What the exercise asks:
Output only the lines of the entries that follow, starting at the one with "for both tiles." and running down to the one with "4. The split", both included and unchanged.

***

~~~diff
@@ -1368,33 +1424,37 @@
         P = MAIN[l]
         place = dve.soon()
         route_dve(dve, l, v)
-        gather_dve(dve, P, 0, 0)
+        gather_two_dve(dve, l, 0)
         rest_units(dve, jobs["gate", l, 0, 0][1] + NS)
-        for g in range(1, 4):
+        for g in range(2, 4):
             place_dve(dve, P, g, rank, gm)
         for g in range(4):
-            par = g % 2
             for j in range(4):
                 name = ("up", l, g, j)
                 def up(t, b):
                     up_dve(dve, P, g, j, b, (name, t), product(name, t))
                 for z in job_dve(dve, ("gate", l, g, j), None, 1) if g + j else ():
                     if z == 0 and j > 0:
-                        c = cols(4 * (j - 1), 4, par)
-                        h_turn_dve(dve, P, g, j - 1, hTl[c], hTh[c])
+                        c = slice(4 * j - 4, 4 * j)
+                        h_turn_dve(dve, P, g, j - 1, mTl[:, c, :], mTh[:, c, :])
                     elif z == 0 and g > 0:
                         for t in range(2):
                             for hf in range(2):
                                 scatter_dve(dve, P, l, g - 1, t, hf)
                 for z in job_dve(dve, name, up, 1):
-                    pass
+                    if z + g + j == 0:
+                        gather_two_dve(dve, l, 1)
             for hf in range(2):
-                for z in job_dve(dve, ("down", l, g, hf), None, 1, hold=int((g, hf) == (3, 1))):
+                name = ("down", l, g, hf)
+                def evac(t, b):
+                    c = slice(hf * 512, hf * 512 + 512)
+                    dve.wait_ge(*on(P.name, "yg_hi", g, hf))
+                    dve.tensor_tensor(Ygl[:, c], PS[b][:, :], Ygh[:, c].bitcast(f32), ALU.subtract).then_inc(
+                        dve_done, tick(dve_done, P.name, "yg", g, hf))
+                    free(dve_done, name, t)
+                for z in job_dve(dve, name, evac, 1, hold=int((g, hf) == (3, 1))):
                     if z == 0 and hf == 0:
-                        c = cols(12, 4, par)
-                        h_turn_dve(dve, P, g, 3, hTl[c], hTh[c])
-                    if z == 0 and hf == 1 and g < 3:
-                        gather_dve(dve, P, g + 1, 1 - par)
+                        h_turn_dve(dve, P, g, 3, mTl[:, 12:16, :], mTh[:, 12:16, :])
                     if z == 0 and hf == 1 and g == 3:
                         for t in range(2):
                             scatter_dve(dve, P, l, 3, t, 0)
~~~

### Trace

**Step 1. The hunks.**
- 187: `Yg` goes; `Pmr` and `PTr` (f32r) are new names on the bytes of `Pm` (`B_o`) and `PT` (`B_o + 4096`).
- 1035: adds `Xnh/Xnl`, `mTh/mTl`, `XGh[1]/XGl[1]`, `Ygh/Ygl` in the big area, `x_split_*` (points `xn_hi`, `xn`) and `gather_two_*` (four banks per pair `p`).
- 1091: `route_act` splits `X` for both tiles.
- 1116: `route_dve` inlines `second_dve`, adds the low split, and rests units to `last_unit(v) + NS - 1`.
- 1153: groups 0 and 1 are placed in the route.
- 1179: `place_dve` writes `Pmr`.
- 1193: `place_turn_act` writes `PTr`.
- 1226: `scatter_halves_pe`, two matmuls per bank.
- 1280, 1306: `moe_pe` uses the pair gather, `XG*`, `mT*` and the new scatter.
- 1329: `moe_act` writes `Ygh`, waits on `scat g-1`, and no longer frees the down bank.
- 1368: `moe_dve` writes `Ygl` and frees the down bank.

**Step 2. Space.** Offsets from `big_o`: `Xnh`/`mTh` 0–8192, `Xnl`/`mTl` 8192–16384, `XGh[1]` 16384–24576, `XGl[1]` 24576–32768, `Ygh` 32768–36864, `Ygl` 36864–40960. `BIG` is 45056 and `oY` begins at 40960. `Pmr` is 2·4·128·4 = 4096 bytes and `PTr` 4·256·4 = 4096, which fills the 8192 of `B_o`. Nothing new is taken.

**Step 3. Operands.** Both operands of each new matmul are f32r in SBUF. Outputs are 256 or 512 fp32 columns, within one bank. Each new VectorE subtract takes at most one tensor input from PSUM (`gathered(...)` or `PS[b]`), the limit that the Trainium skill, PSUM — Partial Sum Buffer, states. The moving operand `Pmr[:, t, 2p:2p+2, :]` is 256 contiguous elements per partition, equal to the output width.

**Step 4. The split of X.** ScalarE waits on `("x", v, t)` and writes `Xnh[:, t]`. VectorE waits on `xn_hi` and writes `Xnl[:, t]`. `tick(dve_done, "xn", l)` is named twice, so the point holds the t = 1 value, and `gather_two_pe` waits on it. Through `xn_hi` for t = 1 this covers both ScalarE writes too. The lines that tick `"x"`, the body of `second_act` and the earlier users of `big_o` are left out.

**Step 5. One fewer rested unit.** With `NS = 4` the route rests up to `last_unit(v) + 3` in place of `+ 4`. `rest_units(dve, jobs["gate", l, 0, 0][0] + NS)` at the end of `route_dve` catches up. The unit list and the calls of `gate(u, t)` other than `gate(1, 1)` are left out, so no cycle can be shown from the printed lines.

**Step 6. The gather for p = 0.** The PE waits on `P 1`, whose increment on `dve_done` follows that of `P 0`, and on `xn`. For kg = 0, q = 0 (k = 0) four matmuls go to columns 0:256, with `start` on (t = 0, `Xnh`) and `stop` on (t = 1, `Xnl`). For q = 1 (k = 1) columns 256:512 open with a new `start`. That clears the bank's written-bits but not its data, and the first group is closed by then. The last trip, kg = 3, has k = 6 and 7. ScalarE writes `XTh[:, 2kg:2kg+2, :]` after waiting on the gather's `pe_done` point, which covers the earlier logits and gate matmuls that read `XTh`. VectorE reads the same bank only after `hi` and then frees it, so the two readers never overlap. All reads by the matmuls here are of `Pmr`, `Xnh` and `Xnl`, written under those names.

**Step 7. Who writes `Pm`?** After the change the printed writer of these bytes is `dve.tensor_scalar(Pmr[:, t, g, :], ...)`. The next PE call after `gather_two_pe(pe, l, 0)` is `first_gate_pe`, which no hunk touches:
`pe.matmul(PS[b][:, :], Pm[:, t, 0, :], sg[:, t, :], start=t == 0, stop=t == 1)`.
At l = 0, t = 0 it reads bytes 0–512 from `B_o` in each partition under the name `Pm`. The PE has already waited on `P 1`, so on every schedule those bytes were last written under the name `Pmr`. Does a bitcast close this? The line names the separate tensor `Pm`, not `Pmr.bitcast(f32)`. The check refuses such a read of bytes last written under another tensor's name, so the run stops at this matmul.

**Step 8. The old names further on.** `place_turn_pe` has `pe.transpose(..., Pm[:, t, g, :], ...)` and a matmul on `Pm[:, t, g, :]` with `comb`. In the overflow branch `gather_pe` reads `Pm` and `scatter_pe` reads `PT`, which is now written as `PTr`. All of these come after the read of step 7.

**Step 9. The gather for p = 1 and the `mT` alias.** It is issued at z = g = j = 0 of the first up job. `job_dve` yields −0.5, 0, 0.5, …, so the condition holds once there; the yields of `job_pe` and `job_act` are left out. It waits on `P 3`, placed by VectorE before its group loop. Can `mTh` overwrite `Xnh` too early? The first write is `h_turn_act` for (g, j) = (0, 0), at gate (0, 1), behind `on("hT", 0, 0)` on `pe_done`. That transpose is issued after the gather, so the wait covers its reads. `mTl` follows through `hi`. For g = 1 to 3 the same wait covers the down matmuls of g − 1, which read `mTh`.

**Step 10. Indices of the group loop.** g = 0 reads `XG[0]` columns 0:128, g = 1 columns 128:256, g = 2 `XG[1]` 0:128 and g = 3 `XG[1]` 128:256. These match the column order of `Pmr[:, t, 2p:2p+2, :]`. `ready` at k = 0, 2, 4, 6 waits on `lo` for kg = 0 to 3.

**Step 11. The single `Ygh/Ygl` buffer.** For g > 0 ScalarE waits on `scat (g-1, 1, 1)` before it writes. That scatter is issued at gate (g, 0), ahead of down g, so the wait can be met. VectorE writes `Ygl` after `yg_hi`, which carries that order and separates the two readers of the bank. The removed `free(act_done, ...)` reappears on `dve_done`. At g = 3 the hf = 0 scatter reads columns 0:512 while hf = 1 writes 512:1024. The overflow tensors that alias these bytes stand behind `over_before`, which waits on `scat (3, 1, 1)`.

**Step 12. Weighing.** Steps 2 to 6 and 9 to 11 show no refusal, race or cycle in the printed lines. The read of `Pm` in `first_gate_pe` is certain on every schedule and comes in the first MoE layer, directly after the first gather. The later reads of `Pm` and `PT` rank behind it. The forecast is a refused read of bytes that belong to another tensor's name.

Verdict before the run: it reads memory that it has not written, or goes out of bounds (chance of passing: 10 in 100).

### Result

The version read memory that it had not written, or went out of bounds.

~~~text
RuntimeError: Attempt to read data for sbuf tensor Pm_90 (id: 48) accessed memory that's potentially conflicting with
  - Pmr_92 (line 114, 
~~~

***

Reply to the exercise:
- 1091: `route_act` splits `X` for both tiles.
- 1116: `route_dve` inlines `second_dve`, adds the low split, and rests units to `last_unit(v) + NS - 1`.
- 1153: groups 0 and 1 are placed in the route.
- 1179: `place_dve` writes `Pmr`.
- 1193: `place_turn_act` writes `PTr`.
- 1226: `scatter_halves_pe`, two matmuls per bank.
- 1280, 1306: `moe_pe` uses the pair gather, `XG*`, `mT*` and the new scatter.
- 1329: `moe_act` writes `Ygh`, waits on `scat g-1`, and no longer frees the down bank.
- 1368: `moe_dve` writes `Ygl` and frees the down bank.

**Step 2. Space.** Offsets from `big_o`: `Xnh`/`mTh` 0–8192, `Xnl`/`mTl` 8192–16384, `XGh[1]` 16384–24576, `XGl[1]` 24576–32768, `Ygh` 32768–36864, `Ygl` 36864–40960. `BIG` is 45056 and `oY` begins at 40960. `Pmr` is 2·4·128·4 = 4096 bytes and `PTr` 4·256·4 = 4096, which fills the 8192 of `B_o`. Nothing new is taken.

**Step 3. Operands.** Both operands of each new matmul are f32r in SBUF. Outputs are 256 or 512 fp32 columns, within one bank. Each new VectorE subtract takes at most one tensor input from PSUM (`gathered(...)` or `PS[b]`), the limit that the Trainium skill, PSUM — Partial Sum Buffer, states. The moving operand `Pmr[:, t, 2p:2p+2, :]` is 256 contiguous elements per partition, equal to the output width.

**Step 4. The split of X.** ScalarE waits on `("x", v, t)` and writes `Xnh[:, t]`. VectorE waits on `xn_hi` and writes `Xnl[:, t]`. `tick(dve_done, "xn", l)` is named twice, so the point holds the t = 1 value, and `gather_two_pe` waits on it. Through `xn_hi` for t = 1 this covers both ScalarE writes too. The lines that tick `"x"`, the body of `second_act` and the earlier users of `big_o` are left out.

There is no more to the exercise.